Aim of the task: When a line contains the string "partition", it counts once; give the total of such lines in the entries below and nothing else.

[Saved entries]
'''

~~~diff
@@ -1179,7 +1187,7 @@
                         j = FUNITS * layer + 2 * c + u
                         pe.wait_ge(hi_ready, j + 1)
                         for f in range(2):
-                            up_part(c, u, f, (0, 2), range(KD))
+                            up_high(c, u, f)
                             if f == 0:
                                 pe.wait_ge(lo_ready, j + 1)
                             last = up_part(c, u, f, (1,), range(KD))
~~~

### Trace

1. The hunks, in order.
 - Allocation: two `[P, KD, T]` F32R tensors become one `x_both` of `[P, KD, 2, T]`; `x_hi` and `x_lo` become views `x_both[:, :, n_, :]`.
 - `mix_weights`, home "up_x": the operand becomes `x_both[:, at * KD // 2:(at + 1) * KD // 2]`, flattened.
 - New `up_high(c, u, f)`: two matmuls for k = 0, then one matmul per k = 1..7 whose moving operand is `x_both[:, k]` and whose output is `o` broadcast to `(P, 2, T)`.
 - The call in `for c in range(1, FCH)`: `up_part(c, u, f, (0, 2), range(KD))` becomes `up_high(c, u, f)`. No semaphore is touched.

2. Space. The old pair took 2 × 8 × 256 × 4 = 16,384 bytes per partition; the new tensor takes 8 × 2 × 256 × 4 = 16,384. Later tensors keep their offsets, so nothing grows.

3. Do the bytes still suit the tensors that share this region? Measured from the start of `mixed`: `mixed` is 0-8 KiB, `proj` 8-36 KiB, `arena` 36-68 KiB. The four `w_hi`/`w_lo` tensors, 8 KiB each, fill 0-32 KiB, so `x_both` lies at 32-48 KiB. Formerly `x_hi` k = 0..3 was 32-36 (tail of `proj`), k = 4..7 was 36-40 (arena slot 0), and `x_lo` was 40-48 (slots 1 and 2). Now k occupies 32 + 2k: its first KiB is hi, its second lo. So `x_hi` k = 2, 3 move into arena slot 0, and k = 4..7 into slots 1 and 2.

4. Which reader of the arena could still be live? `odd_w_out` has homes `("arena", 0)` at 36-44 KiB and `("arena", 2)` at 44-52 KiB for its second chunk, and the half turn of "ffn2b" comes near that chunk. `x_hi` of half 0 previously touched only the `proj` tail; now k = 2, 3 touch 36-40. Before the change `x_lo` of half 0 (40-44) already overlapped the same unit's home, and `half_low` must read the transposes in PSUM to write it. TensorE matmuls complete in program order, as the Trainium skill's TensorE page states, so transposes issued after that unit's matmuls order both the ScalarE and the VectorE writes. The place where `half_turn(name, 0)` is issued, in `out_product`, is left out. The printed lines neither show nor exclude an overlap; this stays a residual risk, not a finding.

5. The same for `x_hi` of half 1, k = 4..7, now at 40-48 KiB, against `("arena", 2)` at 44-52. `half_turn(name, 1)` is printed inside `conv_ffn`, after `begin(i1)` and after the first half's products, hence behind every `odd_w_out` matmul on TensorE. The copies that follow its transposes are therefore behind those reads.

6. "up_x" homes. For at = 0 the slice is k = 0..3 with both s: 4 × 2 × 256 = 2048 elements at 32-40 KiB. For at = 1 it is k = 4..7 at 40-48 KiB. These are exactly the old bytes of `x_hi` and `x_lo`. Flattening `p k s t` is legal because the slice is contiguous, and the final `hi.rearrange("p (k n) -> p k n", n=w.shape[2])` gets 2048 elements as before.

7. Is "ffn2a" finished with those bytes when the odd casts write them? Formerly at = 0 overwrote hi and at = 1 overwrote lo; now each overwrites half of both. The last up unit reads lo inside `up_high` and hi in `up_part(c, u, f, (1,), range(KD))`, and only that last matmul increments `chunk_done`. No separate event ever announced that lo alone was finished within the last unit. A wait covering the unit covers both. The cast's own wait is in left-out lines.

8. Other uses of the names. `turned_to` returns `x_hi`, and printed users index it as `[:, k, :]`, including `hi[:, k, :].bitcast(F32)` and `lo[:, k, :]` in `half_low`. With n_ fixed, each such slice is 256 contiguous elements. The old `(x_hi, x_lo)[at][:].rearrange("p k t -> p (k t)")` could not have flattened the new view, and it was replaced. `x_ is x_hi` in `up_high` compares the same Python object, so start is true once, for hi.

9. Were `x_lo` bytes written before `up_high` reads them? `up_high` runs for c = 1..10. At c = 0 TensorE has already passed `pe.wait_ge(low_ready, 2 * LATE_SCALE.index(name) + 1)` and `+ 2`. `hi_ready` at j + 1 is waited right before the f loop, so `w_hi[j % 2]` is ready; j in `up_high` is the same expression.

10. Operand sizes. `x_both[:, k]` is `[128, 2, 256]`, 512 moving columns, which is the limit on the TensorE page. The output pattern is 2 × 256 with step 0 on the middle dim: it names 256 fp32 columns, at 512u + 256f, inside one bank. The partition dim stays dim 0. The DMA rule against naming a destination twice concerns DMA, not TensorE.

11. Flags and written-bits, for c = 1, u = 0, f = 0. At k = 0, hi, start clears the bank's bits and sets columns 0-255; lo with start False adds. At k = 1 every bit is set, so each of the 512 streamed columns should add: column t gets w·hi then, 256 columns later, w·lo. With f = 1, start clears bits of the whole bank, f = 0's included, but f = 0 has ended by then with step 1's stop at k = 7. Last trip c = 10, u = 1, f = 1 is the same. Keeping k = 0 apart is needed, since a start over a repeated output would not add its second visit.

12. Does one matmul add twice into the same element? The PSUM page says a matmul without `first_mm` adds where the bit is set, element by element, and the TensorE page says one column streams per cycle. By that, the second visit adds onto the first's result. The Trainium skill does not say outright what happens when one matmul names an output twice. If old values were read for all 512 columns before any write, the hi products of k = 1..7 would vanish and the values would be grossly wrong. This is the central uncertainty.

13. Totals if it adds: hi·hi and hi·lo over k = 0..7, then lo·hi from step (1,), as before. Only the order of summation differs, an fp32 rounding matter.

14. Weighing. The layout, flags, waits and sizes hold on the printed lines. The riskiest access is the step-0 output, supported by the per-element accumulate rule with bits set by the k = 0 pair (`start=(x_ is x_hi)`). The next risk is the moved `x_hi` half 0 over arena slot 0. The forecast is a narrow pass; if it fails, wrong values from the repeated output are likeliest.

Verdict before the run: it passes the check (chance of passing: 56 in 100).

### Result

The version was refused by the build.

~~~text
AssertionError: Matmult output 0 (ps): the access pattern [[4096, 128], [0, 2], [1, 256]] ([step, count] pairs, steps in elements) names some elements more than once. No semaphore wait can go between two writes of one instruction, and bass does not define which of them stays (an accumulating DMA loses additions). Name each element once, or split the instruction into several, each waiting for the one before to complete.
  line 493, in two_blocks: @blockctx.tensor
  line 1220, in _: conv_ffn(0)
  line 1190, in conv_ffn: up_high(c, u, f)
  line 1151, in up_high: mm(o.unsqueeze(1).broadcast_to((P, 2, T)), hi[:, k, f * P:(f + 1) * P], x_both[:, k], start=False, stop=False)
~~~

'''

Answer space: 2